> YOUR GOAL
Your task is to copy each line of the material that includes "dtype".

┏━━

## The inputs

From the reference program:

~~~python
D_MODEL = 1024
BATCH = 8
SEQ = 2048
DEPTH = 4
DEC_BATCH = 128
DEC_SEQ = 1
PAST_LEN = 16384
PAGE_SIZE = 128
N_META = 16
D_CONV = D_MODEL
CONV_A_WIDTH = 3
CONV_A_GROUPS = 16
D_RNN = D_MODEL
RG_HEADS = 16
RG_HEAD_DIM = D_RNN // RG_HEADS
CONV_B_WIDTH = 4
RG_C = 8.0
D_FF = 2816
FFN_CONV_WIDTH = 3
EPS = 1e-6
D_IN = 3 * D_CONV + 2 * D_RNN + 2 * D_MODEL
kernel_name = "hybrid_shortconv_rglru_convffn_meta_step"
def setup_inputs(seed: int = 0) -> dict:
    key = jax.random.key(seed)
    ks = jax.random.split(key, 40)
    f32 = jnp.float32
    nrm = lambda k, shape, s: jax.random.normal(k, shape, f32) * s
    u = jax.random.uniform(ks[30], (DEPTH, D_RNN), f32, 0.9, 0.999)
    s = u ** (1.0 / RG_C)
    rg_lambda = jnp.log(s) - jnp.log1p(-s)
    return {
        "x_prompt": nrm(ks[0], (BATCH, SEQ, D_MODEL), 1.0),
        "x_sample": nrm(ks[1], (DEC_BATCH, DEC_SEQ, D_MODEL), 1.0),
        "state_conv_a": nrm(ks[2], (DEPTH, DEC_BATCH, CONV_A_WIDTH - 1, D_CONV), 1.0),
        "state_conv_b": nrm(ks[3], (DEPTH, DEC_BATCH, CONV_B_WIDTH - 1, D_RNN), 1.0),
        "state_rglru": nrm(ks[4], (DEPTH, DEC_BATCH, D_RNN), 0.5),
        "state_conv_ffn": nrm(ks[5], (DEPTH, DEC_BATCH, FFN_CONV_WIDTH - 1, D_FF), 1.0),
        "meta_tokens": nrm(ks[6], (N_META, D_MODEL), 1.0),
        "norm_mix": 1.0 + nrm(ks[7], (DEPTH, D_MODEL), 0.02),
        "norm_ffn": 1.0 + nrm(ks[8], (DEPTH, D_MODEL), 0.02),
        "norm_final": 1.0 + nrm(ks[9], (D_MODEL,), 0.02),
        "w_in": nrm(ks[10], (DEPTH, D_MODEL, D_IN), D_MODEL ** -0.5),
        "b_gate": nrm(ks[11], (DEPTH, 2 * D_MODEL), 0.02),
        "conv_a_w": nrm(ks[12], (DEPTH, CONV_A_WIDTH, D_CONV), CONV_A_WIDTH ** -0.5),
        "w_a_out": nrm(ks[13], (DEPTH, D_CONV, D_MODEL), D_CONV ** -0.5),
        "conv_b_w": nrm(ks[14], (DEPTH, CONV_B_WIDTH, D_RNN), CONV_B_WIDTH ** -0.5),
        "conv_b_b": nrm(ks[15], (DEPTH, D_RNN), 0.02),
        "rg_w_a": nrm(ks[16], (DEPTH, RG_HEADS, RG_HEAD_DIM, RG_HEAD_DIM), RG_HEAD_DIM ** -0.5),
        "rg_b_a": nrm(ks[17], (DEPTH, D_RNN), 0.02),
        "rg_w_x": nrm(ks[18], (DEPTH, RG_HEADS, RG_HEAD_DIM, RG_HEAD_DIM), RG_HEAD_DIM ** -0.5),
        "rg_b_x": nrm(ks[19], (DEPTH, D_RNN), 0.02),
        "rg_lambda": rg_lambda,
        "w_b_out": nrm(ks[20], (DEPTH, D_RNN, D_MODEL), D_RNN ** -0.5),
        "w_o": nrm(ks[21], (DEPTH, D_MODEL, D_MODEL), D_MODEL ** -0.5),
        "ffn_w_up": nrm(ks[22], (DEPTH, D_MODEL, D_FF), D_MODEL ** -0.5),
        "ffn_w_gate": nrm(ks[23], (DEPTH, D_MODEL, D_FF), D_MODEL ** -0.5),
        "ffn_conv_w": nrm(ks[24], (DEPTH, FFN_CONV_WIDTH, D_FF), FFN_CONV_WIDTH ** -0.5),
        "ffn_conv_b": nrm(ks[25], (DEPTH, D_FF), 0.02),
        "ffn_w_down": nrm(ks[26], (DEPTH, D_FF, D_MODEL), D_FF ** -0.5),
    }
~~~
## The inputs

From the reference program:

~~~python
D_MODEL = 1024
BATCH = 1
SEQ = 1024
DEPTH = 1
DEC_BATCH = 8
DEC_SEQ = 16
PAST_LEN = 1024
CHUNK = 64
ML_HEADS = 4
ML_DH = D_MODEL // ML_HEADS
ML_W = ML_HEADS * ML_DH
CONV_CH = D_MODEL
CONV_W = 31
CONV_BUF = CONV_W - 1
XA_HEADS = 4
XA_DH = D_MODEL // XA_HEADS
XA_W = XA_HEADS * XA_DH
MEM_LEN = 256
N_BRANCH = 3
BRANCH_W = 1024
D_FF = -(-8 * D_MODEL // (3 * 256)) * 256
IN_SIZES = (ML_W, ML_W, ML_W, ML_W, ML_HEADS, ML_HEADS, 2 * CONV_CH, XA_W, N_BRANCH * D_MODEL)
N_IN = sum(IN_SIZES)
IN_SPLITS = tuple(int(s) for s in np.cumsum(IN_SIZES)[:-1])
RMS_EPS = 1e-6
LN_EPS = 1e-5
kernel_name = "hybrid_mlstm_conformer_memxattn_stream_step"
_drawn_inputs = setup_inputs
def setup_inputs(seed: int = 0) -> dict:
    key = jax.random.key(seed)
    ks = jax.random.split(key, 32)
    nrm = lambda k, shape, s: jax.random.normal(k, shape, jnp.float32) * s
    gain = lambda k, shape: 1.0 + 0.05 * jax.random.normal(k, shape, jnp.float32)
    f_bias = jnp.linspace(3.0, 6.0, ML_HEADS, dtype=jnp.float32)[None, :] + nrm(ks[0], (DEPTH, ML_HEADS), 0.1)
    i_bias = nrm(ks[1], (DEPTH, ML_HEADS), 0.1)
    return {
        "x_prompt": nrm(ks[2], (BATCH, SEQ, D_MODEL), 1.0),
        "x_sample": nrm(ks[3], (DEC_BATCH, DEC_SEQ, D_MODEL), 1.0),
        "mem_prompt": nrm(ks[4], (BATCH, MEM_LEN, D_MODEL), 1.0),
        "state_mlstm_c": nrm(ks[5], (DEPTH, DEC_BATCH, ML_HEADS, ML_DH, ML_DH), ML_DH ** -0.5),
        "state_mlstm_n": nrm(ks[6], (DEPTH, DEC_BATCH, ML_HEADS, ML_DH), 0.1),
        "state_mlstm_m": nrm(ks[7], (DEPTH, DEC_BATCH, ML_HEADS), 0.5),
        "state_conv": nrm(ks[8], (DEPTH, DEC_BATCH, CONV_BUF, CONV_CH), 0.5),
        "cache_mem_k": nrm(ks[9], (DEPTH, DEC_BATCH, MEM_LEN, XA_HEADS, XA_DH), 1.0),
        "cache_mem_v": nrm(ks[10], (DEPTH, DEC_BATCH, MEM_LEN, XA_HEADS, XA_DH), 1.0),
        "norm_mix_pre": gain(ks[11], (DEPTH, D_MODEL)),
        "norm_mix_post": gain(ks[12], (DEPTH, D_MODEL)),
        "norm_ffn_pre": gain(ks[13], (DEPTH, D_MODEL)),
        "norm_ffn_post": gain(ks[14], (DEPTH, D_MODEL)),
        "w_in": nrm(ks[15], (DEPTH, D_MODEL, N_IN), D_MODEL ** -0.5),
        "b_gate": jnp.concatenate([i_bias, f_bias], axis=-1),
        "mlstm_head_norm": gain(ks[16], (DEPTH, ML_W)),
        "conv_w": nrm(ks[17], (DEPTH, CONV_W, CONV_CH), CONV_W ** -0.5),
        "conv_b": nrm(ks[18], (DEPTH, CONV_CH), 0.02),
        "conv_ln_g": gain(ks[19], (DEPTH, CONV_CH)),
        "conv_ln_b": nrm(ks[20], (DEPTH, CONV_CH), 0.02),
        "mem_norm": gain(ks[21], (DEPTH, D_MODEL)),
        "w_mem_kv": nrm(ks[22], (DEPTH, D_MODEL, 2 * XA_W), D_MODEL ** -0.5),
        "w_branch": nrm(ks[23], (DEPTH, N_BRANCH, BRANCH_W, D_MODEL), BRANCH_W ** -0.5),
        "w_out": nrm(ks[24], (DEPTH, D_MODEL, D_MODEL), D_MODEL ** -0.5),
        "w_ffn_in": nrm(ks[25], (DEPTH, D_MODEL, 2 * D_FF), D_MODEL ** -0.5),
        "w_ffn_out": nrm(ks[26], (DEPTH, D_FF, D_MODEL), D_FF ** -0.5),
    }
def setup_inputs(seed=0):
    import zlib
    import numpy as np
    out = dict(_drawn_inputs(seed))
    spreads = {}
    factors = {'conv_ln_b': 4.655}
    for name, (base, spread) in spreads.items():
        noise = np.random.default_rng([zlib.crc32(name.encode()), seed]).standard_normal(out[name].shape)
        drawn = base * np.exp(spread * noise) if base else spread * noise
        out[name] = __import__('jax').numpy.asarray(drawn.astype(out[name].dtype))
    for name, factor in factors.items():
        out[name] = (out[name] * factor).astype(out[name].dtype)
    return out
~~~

┗━━

> YOUR RESPONSE
    f_bias = jnp.linspace(3.0, 6.0, ML_HEADS, dtype=jnp.float32)[None, :] + nrm(ks[0], (DEPTH, ML_HEADS), 0.1)
        out[name] = __import__('jax').numpy.asarray(drawn.astype(out[name].dtype))
        out[name] = (out[name] * factor).astype(out[name].dtype)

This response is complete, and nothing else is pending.